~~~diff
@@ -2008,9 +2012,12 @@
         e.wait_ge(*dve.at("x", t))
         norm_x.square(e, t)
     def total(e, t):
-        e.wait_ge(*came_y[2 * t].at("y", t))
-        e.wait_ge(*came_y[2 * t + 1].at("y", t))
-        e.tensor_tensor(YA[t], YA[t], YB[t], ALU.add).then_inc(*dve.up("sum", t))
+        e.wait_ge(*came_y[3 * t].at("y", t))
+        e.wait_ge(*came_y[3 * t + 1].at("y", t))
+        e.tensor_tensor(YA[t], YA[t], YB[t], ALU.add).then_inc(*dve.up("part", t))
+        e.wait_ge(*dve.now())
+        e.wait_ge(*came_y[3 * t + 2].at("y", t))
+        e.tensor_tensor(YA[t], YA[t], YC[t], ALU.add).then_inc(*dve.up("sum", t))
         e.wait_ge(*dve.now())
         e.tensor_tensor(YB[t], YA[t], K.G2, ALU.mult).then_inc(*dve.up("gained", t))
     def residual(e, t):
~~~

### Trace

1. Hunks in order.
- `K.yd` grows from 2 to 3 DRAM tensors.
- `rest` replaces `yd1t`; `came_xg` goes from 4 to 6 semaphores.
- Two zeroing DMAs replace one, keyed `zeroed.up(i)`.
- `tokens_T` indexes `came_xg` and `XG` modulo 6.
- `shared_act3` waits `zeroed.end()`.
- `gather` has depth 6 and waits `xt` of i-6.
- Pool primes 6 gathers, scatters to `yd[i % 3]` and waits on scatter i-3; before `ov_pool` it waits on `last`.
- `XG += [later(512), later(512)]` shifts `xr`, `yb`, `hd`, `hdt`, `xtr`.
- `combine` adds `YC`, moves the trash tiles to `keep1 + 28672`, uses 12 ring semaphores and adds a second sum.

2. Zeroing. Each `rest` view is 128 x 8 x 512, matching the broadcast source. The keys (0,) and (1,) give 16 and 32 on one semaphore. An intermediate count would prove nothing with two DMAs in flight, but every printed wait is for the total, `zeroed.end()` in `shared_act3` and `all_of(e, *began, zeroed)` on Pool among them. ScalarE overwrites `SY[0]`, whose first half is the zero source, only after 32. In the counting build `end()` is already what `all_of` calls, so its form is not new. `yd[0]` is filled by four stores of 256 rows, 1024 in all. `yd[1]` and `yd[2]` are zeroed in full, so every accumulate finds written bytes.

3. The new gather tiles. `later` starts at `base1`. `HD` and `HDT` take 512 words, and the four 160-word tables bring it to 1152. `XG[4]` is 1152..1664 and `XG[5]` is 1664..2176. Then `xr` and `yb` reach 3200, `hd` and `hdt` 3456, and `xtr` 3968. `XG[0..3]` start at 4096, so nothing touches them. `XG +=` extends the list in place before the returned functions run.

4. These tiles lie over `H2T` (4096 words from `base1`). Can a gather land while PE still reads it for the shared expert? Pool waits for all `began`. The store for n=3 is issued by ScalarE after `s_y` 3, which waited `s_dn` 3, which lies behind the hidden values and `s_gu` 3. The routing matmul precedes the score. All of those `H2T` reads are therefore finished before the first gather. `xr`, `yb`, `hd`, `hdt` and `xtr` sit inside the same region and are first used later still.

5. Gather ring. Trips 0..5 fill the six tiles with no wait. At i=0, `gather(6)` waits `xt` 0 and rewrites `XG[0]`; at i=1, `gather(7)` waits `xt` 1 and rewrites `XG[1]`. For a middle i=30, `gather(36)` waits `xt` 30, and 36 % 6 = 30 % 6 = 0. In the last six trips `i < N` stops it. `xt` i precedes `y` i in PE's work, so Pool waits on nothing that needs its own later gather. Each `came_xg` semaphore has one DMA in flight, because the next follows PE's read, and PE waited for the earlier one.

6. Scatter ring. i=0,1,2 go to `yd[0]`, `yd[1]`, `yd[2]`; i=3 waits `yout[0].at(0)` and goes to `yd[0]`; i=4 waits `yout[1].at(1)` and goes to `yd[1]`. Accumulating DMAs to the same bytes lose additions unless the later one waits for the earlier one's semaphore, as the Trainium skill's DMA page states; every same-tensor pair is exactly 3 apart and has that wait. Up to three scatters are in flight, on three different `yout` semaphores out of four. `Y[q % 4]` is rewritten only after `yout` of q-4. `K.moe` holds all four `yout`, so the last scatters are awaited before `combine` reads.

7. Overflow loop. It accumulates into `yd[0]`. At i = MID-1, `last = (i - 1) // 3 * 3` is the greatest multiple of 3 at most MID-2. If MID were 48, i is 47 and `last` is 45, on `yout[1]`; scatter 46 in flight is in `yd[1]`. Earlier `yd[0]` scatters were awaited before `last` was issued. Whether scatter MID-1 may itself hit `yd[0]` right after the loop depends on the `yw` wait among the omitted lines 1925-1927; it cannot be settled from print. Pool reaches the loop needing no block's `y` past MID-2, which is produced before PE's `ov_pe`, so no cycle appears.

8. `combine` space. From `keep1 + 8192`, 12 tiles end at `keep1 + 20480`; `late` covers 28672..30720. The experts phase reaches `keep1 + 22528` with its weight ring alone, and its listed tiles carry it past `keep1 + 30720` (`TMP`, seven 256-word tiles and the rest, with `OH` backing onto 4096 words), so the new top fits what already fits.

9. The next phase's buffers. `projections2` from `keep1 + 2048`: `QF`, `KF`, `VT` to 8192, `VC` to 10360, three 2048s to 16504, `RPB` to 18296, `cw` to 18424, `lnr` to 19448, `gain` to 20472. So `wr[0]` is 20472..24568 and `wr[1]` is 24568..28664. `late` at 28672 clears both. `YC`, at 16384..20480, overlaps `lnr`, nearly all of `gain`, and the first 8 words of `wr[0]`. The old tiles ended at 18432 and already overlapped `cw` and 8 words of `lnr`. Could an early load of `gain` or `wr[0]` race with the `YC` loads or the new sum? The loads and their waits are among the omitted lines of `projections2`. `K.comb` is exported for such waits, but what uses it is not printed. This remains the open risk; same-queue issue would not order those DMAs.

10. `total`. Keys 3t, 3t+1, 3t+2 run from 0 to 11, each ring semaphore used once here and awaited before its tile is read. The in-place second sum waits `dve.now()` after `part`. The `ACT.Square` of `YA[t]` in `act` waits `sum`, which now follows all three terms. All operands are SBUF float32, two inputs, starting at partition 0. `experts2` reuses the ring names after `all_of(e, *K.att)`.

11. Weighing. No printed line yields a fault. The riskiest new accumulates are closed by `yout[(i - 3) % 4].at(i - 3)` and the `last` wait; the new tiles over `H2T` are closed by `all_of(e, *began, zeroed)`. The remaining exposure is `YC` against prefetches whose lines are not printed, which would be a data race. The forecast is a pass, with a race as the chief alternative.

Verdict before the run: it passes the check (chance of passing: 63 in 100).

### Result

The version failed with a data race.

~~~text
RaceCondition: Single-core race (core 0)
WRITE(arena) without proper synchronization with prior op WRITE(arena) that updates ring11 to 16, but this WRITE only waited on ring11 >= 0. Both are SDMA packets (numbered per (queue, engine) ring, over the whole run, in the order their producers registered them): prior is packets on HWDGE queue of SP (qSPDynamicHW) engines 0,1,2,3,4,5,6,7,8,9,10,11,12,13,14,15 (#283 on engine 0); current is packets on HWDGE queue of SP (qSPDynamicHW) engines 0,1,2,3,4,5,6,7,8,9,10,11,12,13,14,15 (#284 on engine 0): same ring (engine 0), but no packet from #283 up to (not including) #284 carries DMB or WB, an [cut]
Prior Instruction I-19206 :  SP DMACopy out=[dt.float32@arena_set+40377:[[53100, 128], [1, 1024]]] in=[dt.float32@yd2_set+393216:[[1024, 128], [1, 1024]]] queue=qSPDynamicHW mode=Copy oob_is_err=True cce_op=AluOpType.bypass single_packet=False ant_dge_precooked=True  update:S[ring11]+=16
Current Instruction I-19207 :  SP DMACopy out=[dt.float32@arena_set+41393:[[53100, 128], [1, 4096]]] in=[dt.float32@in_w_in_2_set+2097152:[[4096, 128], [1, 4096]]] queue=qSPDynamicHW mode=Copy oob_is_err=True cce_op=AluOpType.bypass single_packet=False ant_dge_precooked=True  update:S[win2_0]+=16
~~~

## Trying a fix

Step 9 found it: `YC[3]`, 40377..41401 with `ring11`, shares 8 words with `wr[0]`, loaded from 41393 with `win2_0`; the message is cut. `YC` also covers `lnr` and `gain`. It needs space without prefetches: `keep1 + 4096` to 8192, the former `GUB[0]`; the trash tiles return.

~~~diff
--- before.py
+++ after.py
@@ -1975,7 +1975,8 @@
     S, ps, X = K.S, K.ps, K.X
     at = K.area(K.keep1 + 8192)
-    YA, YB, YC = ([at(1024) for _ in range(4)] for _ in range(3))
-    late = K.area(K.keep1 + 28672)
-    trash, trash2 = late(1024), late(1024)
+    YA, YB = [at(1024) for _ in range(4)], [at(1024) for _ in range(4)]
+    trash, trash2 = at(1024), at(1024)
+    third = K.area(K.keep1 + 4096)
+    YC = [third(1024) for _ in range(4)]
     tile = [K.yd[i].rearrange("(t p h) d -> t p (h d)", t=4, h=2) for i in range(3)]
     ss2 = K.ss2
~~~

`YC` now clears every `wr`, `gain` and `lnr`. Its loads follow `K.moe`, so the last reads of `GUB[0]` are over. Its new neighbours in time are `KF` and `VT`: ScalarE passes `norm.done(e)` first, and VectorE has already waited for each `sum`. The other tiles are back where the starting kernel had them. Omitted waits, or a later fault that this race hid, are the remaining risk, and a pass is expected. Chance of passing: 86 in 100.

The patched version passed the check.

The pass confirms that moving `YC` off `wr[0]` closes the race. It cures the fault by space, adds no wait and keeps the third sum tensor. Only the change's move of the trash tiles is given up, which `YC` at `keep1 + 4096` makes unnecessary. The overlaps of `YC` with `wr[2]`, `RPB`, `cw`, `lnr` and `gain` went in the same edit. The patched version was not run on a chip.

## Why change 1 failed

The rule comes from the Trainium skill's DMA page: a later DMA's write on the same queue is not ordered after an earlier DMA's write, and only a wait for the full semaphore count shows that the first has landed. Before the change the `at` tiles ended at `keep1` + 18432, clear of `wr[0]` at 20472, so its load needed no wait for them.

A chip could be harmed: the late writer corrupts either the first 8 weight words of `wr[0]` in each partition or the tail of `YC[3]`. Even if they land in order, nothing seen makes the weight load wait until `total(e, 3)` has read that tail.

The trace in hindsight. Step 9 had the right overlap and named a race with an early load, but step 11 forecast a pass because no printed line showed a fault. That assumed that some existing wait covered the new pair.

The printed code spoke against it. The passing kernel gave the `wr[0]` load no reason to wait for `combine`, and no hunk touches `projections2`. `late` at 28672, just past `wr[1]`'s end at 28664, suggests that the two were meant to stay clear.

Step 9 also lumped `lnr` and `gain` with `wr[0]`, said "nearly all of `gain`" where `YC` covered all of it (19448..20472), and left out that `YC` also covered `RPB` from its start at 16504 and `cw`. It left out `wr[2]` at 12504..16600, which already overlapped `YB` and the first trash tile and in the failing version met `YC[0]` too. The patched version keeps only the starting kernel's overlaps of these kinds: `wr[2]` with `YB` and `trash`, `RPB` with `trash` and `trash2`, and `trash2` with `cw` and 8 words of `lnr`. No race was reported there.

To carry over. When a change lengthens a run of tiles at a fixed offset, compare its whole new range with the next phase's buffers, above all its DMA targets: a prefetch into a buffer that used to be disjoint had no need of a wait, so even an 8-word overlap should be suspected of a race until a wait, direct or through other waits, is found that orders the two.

> [EXERCISE INSTRUCTIONS] Every line from the line containing "RaceCondition: Single-core race (core 0)" through the line containing "Current Instruction I-19207" in the records above must be retyped exactly. Leave out the rest.

> [OUTPUT FOR THIS TASK]
RaceCondition: Single-core race (core 0)
WRITE(arena) without proper synchronization with prior op WRITE(arena) that updates ring11 to 16, but this WRITE only waited on ring11 >= 0. Both are SDMA packets (numbered per (queue, engine) ring, over the whole run, in the order their producers registered them): prior is packets on HWDGE queue of SP (qSPDynamicHW) engines 0,1,2,3,4,5,6,7,8,9,10,11,12,13,14,15 (#283 on engine 0); current is packets on HWDGE queue of SP (qSPDynamicHW) engines 0,1,2,3,4,5,6,7,8,9,10,11,12,13,14,15 (#284 on engine 0): same ring (engine 0), but no packet from #283 up to (not including) #284 carries DMB or WB, an [cut]
Prior Instruction I-19206 :  SP DMACopy out=[dt.float32@arena_set+40377:[[53100, 128], [1, 1024]]] in=[dt.float32@yd2_set+393216:[[1024, 128], [1, 1024]]] queue=qSPDynamicHW mode=Copy oob_is_err=True cce_op=AluOpType.bypass single_packet=False ant_dge_precooked=True  update:S[ring11]+=16
Current Instruction I-19207 :  SP DMACopy out=[dt.float32@arena_set+41393:[[53100, 128], [1, 4096]]] in=[dt.float32@in_w_in_2_set+2097152:[[4096, 128], [1, 4096]]] queue=qSPDynamicHW mode=Copy oob_is_err=True cce_op=AluOpType.bypass single_packet=False ant_dge_precooked=True  update:S[win2_0]+=16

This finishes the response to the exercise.